== How to complete this task ==
From the listing below, copy only the lines from the line that contains "taps in src/unet/conv.py" to the line that contains "name, dst, i", counting those two lines as part of the copy.

++++ Exercise materials

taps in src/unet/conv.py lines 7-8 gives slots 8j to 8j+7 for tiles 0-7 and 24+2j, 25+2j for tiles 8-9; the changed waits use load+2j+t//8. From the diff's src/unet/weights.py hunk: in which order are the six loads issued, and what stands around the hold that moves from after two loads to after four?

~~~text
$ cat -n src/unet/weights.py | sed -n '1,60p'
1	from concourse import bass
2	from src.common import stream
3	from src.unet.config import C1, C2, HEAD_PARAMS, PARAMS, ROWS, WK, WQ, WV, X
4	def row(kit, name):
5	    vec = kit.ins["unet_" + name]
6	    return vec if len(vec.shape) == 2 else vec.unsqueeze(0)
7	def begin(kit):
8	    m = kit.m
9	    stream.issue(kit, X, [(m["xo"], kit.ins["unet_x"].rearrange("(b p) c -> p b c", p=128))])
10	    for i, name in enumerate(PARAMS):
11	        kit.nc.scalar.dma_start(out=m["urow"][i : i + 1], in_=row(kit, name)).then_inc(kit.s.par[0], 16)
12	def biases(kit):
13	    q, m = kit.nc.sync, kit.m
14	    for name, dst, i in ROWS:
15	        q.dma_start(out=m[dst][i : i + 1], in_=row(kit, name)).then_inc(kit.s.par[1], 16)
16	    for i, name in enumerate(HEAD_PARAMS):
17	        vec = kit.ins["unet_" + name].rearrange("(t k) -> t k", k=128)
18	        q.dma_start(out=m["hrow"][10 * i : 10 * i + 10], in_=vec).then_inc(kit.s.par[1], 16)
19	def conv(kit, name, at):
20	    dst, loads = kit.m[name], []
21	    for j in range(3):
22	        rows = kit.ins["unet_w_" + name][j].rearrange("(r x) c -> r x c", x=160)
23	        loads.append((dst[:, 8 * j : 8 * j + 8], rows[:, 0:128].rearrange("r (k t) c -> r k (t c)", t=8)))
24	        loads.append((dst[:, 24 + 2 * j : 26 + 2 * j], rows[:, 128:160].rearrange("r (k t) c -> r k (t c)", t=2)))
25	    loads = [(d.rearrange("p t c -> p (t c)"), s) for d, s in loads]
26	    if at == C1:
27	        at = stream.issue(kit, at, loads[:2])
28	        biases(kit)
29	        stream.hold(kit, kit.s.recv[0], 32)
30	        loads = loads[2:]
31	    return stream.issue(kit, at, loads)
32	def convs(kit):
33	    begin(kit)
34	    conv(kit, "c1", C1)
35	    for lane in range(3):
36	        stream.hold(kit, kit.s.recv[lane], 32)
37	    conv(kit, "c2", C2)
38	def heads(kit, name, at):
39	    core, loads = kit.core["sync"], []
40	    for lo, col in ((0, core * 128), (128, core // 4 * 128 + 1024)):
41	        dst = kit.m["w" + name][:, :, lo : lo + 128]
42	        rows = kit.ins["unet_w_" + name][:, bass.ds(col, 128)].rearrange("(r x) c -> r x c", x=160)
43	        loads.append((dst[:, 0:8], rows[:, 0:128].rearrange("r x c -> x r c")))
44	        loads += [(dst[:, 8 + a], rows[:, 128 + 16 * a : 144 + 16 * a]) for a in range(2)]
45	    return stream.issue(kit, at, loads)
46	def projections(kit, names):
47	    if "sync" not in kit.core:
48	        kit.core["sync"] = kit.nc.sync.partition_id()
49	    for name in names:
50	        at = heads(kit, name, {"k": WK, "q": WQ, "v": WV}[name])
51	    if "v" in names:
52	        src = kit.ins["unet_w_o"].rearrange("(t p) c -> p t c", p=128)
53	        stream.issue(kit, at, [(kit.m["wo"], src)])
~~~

++++++++
++++ Exercise materials

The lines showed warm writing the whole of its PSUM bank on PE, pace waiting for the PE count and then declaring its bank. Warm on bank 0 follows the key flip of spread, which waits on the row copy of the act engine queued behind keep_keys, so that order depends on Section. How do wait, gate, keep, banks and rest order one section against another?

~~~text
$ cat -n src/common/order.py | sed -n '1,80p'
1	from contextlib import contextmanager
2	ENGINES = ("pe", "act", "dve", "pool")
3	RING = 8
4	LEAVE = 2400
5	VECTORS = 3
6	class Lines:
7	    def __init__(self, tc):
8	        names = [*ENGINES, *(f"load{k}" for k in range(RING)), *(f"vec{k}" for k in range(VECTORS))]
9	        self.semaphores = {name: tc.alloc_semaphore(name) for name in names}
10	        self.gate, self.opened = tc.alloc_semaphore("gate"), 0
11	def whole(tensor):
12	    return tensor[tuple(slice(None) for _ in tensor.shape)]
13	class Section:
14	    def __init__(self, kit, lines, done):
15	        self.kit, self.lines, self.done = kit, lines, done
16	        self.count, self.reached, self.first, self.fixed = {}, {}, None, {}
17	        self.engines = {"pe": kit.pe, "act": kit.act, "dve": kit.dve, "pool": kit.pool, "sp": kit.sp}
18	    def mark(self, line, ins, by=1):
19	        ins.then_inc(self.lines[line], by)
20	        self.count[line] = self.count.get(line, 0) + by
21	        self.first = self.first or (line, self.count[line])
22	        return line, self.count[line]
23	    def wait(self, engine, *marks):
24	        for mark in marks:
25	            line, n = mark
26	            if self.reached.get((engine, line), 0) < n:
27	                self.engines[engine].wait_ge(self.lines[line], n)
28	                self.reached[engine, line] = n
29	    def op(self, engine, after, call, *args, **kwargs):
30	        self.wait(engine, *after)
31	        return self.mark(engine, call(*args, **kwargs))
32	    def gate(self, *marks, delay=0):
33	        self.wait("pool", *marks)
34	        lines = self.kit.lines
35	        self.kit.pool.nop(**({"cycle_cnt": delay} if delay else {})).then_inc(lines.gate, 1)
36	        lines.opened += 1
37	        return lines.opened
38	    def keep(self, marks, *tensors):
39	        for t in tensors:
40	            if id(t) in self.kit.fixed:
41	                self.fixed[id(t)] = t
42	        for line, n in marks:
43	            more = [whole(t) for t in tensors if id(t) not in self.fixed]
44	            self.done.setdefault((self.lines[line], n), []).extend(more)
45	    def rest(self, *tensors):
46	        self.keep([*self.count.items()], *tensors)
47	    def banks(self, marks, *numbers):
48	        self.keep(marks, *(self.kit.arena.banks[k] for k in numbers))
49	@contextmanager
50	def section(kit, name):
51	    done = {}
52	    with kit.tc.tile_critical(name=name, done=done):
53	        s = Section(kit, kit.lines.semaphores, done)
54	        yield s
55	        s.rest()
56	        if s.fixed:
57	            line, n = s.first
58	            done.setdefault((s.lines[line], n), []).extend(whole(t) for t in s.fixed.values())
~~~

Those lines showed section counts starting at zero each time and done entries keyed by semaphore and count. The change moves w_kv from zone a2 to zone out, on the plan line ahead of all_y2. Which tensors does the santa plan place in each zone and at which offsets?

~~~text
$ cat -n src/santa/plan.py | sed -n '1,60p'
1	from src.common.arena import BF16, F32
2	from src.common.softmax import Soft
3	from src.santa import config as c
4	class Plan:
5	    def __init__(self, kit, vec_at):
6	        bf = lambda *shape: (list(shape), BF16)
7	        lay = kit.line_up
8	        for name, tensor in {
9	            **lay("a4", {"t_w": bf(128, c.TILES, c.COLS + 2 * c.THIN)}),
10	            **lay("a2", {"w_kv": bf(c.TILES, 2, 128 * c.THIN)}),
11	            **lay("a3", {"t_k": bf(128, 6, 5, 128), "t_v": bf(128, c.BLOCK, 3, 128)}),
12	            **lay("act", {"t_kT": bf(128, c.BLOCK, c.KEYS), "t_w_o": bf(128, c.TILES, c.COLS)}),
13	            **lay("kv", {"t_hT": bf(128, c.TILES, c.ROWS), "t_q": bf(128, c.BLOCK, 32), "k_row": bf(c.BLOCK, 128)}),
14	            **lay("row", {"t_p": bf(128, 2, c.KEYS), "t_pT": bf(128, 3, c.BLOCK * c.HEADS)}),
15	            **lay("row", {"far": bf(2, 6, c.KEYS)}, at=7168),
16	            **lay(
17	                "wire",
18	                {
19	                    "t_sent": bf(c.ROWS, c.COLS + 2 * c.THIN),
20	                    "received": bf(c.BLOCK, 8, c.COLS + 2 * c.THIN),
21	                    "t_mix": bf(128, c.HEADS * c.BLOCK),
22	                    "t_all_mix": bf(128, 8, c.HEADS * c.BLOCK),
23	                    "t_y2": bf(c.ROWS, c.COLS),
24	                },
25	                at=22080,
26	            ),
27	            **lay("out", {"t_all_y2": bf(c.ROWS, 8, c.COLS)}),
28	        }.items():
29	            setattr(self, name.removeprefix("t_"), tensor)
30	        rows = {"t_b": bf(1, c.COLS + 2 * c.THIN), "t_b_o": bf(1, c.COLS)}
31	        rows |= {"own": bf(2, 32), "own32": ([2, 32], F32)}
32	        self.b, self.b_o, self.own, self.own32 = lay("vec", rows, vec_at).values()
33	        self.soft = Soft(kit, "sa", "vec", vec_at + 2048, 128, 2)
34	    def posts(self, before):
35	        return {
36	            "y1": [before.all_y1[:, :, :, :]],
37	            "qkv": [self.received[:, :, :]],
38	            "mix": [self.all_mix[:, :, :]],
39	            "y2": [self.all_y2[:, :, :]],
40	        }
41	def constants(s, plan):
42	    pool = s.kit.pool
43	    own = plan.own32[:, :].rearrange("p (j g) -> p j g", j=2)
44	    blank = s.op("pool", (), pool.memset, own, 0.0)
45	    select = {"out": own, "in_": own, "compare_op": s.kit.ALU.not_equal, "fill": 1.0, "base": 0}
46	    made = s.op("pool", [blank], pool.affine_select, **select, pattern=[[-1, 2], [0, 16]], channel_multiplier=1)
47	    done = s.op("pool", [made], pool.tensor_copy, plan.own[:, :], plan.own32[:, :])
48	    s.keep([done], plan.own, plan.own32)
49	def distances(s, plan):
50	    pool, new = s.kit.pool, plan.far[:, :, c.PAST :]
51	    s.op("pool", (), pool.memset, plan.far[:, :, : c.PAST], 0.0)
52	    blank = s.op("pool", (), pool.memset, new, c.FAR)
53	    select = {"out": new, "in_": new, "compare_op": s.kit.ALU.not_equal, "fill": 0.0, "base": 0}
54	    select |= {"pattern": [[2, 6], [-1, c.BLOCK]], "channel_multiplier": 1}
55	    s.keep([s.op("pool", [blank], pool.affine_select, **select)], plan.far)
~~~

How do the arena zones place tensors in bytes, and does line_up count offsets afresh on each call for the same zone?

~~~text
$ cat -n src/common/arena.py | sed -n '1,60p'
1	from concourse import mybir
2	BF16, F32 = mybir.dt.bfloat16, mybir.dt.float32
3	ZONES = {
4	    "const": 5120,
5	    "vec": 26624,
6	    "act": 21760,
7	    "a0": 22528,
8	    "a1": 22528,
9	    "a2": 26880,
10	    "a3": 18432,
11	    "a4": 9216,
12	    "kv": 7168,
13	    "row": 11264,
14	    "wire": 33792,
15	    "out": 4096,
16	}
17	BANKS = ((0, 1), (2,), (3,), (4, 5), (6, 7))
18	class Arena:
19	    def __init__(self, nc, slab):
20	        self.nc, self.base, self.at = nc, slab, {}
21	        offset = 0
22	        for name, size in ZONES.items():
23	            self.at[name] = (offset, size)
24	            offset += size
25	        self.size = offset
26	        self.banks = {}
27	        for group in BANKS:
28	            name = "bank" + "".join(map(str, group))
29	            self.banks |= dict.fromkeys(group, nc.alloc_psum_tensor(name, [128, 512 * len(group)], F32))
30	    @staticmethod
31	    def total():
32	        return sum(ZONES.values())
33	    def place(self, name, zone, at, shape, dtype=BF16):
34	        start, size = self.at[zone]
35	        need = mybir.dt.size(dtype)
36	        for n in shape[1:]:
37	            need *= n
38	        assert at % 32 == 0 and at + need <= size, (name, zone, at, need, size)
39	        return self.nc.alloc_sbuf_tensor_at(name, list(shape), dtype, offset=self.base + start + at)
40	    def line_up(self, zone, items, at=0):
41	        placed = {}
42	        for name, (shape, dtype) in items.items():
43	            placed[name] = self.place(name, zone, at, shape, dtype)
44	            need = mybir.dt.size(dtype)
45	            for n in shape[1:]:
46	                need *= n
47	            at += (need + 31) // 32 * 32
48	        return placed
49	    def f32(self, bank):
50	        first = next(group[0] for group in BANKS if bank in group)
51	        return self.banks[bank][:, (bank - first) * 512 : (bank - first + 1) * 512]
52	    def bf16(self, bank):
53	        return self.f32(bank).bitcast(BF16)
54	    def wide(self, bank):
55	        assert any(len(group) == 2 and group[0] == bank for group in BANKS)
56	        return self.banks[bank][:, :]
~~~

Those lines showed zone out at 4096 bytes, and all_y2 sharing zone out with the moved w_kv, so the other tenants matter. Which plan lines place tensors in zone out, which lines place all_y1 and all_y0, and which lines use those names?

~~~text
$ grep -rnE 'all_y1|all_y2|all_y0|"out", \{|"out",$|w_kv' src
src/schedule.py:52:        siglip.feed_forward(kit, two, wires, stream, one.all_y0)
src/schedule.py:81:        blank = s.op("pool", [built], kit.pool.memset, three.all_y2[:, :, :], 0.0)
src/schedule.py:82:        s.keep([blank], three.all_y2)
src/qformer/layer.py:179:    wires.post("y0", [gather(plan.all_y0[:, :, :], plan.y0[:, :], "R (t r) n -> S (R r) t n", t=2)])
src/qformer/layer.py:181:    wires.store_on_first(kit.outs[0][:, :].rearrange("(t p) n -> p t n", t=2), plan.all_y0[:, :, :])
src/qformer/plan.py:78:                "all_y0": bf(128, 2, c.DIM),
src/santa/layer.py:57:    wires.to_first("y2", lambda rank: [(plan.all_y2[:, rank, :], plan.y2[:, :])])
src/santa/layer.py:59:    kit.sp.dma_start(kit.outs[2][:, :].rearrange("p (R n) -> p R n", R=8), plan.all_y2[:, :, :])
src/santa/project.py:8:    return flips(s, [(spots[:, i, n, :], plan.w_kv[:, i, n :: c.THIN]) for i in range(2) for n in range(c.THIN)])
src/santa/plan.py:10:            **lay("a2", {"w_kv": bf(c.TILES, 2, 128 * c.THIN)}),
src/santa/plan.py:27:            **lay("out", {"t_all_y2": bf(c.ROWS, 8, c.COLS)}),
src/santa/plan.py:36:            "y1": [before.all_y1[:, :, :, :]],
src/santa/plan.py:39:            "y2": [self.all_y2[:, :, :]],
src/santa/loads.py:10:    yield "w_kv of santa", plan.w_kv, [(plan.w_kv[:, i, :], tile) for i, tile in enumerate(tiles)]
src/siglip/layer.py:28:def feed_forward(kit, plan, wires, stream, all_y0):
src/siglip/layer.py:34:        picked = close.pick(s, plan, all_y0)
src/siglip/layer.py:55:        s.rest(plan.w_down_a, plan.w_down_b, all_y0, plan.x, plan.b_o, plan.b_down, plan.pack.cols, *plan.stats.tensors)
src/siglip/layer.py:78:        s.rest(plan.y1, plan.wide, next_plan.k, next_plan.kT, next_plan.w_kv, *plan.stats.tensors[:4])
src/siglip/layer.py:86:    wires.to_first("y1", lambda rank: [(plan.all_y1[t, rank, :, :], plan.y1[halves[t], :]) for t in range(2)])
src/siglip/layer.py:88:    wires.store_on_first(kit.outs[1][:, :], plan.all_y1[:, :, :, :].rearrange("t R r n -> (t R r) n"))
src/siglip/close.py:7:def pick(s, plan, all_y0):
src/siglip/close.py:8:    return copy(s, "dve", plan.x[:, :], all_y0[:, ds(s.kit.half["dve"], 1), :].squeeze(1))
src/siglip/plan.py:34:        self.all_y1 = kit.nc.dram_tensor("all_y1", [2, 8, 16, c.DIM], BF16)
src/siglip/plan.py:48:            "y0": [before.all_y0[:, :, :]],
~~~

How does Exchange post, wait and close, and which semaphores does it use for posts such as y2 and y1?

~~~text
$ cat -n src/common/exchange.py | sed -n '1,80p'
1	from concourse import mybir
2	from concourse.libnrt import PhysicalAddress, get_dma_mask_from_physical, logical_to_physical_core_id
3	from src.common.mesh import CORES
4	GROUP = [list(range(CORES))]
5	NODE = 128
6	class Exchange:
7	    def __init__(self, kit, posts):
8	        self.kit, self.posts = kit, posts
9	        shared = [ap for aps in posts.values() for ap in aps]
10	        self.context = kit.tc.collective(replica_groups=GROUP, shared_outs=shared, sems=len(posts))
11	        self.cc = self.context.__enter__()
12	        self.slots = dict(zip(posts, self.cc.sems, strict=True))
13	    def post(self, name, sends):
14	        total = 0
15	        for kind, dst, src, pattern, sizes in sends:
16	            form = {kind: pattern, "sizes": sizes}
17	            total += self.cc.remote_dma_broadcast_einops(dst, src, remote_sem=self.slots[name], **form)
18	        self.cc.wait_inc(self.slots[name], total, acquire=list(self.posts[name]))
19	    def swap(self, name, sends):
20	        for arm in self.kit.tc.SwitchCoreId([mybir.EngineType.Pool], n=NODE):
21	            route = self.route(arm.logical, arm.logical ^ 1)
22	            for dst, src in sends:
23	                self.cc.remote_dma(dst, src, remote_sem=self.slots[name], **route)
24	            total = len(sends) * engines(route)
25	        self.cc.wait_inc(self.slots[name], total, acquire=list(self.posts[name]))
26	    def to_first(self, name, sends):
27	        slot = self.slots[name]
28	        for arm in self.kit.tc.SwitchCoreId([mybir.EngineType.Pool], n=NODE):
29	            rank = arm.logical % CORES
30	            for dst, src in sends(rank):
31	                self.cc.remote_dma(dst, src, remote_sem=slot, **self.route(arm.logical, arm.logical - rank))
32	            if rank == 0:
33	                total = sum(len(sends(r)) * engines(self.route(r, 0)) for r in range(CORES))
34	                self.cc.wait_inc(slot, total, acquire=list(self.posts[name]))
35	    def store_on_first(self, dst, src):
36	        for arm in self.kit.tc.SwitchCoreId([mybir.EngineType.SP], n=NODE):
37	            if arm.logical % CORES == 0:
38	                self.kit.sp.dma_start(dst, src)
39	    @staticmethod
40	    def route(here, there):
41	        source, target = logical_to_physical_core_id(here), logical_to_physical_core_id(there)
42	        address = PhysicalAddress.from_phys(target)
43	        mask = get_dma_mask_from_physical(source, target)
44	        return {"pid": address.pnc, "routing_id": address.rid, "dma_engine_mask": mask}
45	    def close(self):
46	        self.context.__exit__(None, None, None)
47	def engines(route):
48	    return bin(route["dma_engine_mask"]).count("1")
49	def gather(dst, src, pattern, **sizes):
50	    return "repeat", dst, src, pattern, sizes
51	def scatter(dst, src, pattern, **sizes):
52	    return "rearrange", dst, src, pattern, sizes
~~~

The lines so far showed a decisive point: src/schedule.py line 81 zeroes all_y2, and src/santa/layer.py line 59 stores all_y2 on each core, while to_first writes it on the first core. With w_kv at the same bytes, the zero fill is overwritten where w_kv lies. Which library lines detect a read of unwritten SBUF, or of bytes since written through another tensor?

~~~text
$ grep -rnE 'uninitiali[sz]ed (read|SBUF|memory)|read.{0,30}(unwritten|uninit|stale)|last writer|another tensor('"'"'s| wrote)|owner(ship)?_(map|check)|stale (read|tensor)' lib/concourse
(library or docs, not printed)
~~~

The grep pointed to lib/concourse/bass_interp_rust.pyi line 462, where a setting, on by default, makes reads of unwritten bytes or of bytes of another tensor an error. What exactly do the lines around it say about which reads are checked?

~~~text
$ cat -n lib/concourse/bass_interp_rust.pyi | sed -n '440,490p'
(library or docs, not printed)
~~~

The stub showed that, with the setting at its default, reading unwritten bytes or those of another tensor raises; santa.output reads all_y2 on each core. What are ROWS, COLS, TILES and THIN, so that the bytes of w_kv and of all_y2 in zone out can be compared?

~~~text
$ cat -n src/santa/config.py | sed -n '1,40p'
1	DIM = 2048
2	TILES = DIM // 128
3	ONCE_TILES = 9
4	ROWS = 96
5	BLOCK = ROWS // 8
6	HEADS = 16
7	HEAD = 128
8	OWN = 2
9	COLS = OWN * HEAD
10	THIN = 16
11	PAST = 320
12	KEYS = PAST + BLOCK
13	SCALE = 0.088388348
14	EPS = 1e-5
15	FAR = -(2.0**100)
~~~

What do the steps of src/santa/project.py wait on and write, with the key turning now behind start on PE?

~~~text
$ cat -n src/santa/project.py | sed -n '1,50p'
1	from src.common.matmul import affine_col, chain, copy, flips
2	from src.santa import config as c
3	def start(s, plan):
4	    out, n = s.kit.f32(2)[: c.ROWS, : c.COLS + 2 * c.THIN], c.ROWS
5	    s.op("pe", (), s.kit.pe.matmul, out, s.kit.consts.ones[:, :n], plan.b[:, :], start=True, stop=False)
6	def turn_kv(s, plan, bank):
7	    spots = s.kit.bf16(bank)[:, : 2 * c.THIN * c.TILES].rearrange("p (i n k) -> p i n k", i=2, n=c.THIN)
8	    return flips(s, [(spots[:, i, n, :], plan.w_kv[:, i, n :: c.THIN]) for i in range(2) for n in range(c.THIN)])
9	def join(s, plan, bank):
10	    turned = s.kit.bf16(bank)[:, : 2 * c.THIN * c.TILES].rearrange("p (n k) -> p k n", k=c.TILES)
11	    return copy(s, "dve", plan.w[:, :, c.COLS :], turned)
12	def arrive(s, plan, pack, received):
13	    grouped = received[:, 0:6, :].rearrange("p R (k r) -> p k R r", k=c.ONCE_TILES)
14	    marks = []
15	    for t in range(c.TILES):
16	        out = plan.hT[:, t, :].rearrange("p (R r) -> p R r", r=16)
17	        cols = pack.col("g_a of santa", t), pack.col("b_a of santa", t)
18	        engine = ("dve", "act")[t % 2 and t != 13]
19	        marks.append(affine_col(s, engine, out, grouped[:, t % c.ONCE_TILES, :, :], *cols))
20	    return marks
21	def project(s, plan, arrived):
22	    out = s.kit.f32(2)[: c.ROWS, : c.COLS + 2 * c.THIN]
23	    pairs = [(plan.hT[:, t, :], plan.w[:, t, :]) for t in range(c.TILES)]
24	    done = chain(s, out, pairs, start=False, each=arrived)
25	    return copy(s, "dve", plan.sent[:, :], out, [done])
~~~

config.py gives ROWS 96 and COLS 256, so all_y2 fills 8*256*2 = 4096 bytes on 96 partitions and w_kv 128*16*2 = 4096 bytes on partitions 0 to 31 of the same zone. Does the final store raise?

++++++++

== Result for this exercise ==
taps in src/unet/conv.py lines 7-8 gives slots 8j to 8j+7 for tiles 0-7 and 24+2j, 25+2j for tiles 8-9; the changed waits use load+2j+t//8. From the diff's src/unet/weights.py hunk: in which order are the six loads issued, and what stands around the hold that moves from after two loads to after four?

~~~text
$ cat -n src/unet/weights.py | sed -n '1,60p'
1	from concourse import bass
2	from src.common import stream
3	from src.unet.config import C1, C2, HEAD_PARAMS, PARAMS, ROWS, WK, WQ, WV, X
4	def row(kit, name):
5	    vec = kit.ins["unet_" + name]
6	    return vec if len(vec.shape) == 2 else vec.unsqueeze(0)
7	def begin(kit):
8	    m = kit.m
9	    stream.issue(kit, X, [(m["xo"], kit.ins["unet_x"].rearrange("(b p) c -> p b c", p=128))])
10	    for i, name in enumerate(PARAMS):
11	        kit.nc.scalar.dma_start(out=m["urow"][i : i + 1], in_=row(kit, name)).then_inc(kit.s.par[0], 16)
12	def biases(kit):
13	    q, m = kit.nc.sync, kit.m
14	    for name, dst, i in ROWS:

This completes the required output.